Instruction for the entries that follow: retype exactly the lines from the line with "Tile whi0_12_1070 (needed" to the line with "line 540, in", both included, and omit all others.

[Data items]
# # #

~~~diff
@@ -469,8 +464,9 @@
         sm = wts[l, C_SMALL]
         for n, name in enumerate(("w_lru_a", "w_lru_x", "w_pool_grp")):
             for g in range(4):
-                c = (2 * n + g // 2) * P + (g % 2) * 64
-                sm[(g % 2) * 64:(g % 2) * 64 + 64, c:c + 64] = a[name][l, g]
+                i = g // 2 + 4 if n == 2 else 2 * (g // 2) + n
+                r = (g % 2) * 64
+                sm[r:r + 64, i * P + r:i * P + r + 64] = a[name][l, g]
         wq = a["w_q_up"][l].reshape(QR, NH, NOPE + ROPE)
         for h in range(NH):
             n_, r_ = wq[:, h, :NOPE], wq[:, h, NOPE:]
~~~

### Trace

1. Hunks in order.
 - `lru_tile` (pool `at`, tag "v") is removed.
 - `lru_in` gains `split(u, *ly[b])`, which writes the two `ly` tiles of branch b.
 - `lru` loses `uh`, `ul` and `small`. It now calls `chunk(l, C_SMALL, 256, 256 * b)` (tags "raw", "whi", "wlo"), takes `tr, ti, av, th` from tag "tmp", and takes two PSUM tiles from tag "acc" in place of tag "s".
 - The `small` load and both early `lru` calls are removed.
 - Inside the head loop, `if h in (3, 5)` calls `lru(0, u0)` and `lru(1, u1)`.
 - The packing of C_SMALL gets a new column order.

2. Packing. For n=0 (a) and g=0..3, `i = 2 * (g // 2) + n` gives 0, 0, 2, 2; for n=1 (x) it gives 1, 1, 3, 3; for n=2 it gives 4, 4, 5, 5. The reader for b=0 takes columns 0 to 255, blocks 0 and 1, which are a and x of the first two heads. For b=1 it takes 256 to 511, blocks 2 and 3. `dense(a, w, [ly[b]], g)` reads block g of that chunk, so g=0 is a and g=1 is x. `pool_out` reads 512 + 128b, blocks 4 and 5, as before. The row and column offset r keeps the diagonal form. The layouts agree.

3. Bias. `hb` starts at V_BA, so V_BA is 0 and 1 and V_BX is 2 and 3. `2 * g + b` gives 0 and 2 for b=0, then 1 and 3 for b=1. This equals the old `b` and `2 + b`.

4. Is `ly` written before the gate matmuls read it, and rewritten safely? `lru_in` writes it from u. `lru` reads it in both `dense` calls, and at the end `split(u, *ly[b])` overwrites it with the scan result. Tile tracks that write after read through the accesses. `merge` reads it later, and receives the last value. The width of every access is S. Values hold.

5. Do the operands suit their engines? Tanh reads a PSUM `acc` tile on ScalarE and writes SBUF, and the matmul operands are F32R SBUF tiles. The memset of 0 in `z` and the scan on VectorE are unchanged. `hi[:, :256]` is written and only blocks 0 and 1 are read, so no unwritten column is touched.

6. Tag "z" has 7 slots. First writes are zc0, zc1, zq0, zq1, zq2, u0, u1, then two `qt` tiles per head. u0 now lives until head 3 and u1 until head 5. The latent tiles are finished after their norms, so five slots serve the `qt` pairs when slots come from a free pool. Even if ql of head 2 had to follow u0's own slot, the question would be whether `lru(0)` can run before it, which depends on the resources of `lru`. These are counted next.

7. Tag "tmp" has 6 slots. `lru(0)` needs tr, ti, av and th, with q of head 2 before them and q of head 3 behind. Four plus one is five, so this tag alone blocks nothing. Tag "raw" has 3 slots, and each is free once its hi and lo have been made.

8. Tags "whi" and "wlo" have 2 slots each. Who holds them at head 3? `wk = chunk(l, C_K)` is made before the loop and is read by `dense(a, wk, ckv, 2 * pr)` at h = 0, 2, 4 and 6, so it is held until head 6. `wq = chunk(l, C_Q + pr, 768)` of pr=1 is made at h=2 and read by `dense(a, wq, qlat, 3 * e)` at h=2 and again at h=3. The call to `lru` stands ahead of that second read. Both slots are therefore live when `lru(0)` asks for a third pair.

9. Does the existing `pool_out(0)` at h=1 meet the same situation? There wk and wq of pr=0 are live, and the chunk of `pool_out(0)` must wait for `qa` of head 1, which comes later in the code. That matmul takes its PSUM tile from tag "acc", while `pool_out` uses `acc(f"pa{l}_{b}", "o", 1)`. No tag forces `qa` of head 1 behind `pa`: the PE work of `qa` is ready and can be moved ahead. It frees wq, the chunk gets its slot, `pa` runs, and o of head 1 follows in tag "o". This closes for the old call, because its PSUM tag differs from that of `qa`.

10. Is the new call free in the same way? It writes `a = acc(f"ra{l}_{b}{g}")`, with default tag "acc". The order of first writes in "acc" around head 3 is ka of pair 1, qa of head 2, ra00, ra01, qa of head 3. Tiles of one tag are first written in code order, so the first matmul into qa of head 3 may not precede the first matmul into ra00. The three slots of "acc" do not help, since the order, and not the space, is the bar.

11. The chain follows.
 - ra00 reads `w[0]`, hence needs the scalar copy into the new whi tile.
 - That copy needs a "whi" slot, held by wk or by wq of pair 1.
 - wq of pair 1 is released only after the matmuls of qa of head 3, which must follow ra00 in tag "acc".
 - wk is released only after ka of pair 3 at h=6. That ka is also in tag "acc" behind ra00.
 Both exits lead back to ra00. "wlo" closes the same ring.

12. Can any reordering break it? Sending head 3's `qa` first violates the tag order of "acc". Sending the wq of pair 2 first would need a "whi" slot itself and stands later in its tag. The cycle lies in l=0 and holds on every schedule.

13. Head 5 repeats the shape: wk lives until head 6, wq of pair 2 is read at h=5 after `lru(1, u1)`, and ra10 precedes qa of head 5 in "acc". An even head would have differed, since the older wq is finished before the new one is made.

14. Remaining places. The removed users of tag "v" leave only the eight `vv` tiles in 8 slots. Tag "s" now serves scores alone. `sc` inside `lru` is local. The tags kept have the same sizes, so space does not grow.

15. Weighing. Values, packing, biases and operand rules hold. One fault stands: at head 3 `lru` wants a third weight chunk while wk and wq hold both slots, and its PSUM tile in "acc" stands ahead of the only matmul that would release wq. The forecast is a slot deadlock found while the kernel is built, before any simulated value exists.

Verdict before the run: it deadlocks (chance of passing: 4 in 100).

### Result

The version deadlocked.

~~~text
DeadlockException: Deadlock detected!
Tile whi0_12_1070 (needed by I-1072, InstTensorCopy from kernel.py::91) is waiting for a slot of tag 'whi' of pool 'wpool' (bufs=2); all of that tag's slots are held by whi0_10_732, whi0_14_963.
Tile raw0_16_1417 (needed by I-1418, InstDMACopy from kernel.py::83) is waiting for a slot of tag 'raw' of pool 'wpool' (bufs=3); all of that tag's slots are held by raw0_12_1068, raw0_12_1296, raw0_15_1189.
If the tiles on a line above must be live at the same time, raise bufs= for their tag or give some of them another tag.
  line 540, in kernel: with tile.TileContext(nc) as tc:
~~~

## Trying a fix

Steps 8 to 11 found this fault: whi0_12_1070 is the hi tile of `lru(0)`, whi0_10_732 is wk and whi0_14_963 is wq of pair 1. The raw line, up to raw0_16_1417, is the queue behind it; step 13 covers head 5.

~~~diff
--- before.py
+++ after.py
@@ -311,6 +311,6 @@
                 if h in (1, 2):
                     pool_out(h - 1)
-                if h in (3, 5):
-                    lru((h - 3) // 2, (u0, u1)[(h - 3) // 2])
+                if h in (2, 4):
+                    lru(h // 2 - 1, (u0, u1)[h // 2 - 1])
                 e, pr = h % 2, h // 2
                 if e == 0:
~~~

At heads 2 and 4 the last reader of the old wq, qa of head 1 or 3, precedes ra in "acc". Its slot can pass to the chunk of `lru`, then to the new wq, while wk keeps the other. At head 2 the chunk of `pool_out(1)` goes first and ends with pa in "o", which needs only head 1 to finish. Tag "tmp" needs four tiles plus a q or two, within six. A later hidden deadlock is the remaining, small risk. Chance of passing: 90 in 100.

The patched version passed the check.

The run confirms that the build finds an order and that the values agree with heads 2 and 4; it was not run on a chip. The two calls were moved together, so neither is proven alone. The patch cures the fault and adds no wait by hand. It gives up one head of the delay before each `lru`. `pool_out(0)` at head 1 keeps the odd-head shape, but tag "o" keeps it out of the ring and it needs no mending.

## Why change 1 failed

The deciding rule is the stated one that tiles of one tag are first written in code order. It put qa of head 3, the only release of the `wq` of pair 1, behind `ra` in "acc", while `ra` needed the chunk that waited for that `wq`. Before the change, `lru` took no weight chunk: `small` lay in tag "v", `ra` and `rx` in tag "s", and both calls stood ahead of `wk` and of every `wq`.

# # #

- Exercise response:
Tile whi0_12_1070 (needed by I-1072, InstTensorCopy from kernel.py::91) is waiting for a slot of tag 'whi' of pool 'wpool' (bufs=2); all of that tag's slots are held by whi0_10_732, whi0_14_963.
Tile raw0_16_1417 (needed by I-1418, InstDMACopy from kernel.py::83) is waiting for a slot of tag 'raw' of pool 'wpool' (bufs=3); all of that tag's slots are held by raw0_12_1068, raw0_12_1296, raw0_15_1189.
If the tiles on a line above must be live at the same time, raise bufs= for their tag or give some of them another tag.
  line 540, in kernel: with tile.TileContext(nc) as tc:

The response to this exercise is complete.